>>

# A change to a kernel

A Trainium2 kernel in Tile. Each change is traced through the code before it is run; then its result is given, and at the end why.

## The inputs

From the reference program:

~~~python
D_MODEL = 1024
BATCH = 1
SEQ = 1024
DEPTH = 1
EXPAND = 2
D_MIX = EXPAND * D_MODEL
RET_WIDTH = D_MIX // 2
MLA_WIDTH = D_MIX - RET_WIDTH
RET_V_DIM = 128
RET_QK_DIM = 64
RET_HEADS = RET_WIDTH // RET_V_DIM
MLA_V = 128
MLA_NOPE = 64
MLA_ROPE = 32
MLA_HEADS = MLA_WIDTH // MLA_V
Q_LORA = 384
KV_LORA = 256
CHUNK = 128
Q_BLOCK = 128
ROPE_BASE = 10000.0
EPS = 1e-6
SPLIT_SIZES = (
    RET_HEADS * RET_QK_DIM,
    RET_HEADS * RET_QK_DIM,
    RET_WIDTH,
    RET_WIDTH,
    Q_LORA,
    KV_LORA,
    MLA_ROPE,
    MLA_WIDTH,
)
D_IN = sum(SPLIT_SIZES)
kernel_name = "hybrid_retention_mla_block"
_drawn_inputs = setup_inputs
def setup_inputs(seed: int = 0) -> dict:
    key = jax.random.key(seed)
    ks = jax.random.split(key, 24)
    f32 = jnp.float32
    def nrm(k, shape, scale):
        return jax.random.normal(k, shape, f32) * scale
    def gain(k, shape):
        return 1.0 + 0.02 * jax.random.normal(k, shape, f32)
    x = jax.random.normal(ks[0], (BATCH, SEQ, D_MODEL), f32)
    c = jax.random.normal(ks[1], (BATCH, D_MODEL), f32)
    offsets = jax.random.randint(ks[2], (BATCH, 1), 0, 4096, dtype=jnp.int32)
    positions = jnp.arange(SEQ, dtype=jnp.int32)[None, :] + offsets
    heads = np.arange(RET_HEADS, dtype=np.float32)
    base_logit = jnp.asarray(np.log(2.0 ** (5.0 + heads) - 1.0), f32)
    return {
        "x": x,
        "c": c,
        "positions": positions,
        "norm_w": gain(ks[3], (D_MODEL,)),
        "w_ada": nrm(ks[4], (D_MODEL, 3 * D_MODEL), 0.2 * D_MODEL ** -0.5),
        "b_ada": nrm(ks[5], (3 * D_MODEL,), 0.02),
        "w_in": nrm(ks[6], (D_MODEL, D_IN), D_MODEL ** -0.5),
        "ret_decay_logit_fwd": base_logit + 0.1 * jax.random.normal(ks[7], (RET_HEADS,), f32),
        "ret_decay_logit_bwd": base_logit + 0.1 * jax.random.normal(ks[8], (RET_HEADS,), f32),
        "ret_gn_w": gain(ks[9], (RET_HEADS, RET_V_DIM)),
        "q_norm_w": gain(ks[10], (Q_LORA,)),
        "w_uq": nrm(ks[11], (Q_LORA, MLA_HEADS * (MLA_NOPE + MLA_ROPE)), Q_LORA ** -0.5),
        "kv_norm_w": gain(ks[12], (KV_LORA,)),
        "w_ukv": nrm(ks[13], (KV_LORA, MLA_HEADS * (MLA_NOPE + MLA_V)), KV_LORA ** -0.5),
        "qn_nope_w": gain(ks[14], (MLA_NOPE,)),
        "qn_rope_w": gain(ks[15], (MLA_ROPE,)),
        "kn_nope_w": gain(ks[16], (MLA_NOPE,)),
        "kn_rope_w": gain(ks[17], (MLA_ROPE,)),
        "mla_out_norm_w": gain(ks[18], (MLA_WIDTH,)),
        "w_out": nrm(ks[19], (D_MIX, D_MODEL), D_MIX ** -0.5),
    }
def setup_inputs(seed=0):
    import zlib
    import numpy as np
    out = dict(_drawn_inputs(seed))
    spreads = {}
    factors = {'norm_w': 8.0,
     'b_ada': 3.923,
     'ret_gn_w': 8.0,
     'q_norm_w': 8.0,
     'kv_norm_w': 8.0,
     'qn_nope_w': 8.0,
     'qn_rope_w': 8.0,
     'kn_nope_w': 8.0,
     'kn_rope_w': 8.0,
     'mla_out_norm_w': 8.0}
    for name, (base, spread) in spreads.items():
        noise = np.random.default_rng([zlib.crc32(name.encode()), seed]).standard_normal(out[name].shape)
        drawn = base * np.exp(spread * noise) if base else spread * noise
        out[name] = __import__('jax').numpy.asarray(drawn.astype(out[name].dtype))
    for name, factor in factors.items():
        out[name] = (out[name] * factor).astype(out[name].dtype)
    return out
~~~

<<

Above are the entries; give them back verbatim.

SOLUTION:
# A change to a kernel

A Trainium2 kernel in Tile. Each change is traced through the code before it is run; then its result is given, and at the end why.

## The inputs

From the reference program:

~~~python
D_MODEL = 1024
BATCH = 1
SEQ = 1024
DEPTH = 1
EXPAND = 2
D_MIX = EXPAND * D_MODEL
RET_WIDTH = D_MIX // 2
MLA_WIDTH = D_MIX - RET_WIDTH
RET_V_DIM = 128
RET_QK_DIM = 64
RET_HEADS = RET_WIDTH // RET_V_DIM
MLA_V = 128
MLA_NOPE = 64
MLA_ROPE = 32
MLA_HEADS = MLA_WIDTH // MLA_V
Q_LORA = 384
KV_LORA = 256
CHUNK = 128
Q_BLOCK = 128
ROPE_BASE = 10000.0
EPS = 1e-6
SPLIT_SIZES = (
    RET_HEADS * RET_QK_DIM,
    RET_HEADS * RET_QK_DIM,
    RET_WIDTH,
    RET_WIDTH,
    Q_LORA,
    KV_LORA,
    MLA_ROPE,
    MLA_WIDTH,
)
D_IN = sum(SPLIT_SIZES)
kernel_name = "hybrid_retention_mla_block"
_drawn_inputs = setup_inputs
def setup_inputs(seed: int = 0) -> dict:
    key = jax.random.key(seed)
    ks = jax.random.split(key, 24)
    f32 = jnp.float32
    def nrm(k, shape, scale):
        return jax.random.normal(k, shape, f32) * scale
    def gain(k, shape):
        return 1.0 + 0.02 * jax.random.normal(k, shape, f32)
    x = jax.random.normal(ks[0], (BATCH, SEQ, D_MODEL), f32)
    c = jax.random.normal(ks[1], (BATCH, D_MODEL), f32)
    offsets = jax.random.randint(ks[2], (BATCH, 1), 0, 4096, dtype=jnp.int32)
    positions = jnp.arange(SEQ, dtype=jnp.int32)[None, :] + offsets
    heads = np.arange(RET_HEADS, dtype=np.float32)
    base_logit = jnp.asarray(np.log(2.0 ** (5.0 + heads) - 1.0), f32)
    return {
        "x": x,
        "c": c,
        "positions": positions,
        "norm_w": gain(ks[3], (D_MODEL,)),
        "w_ada": nrm(ks[4], (D_MODEL, 3 * D_MODEL), 0.2 * D_MODEL ** -0.5),
        "b_ada": nrm(ks[5], (3 * D_MODEL,), 0.02),
        "w_in": nrm(ks[6], (D_MODEL, D_IN), D_MODEL ** -0.5),
        "ret_decay_logit_fwd": base_logit + 0.1 * jax.random.normal(ks[7], (RET_HEADS,), f32),
        "ret_decay_logit_bwd": base_logit + 0.1 * jax.random.normal(ks[8], (RET_HEADS,), f32),
        "ret_gn_w": gain(ks[9], (RET_HEADS, RET_V_DIM)),
        "q_norm_w": gain(ks[10], (Q_LORA,)),
        "w_uq": nrm(ks[11], (Q_LORA, MLA_HEADS * (MLA_NOPE + MLA_ROPE)), Q_LORA ** -0.5),
        "kv_norm_w": gain(ks[12], (KV_LORA,)),
        "w_ukv": nrm(ks[13], (KV_LORA, MLA_HEADS * (MLA_NOPE + MLA_V)), KV_LORA ** -0.5),
        "qn_nope_w": gain(ks[14], (MLA_NOPE,)),
        "qn_rope_w": gain(ks[15], (MLA_ROPE,)),
        "kn_nope_w": gain(ks[16], (MLA_NOPE,)),
        "kn_rope_w": gain(ks[17], (MLA_ROPE,)),
        "mla_out_norm_w": gain(ks[18], (MLA_WIDTH,)),
        "w_out": nrm(ks[19], (D_MIX, D_MODEL), D_MIX ** -0.5),
    }
def setup_inputs(seed=0):
    import zlib
    import numpy as np
    out = dict(_drawn_inputs(seed))
    spreads = {}
    factors = {'norm_w': 8.0,
     'b_ada': 3.923,
     'ret_gn_w': 8.0,
     'q_norm_w': 8.0,
     'kv_norm_w': 8.0,
     'qn_nope_w': 8.0,
     'qn_rope_w': 8.0,
     'kn_nope_w': 8.0,
     'kn_rope_w': 8.0,
     'mla_out_norm_w': 8.0}
    for name, (base, spread) in spreads.items():
        noise = np.random.default_rng([zlib.crc32(name.encode()), seed]).standard_normal(out[name].shape)
        drawn = base * np.exp(spread * noise) if base else spread * noise
        out[name] = __import__('jax').numpy.asarray(drawn.astype(out[name].dtype))
    for name, factor in factors.items():
        out[name] = (out[name] * factor).astype(out[name].dtype)
    return out
~~~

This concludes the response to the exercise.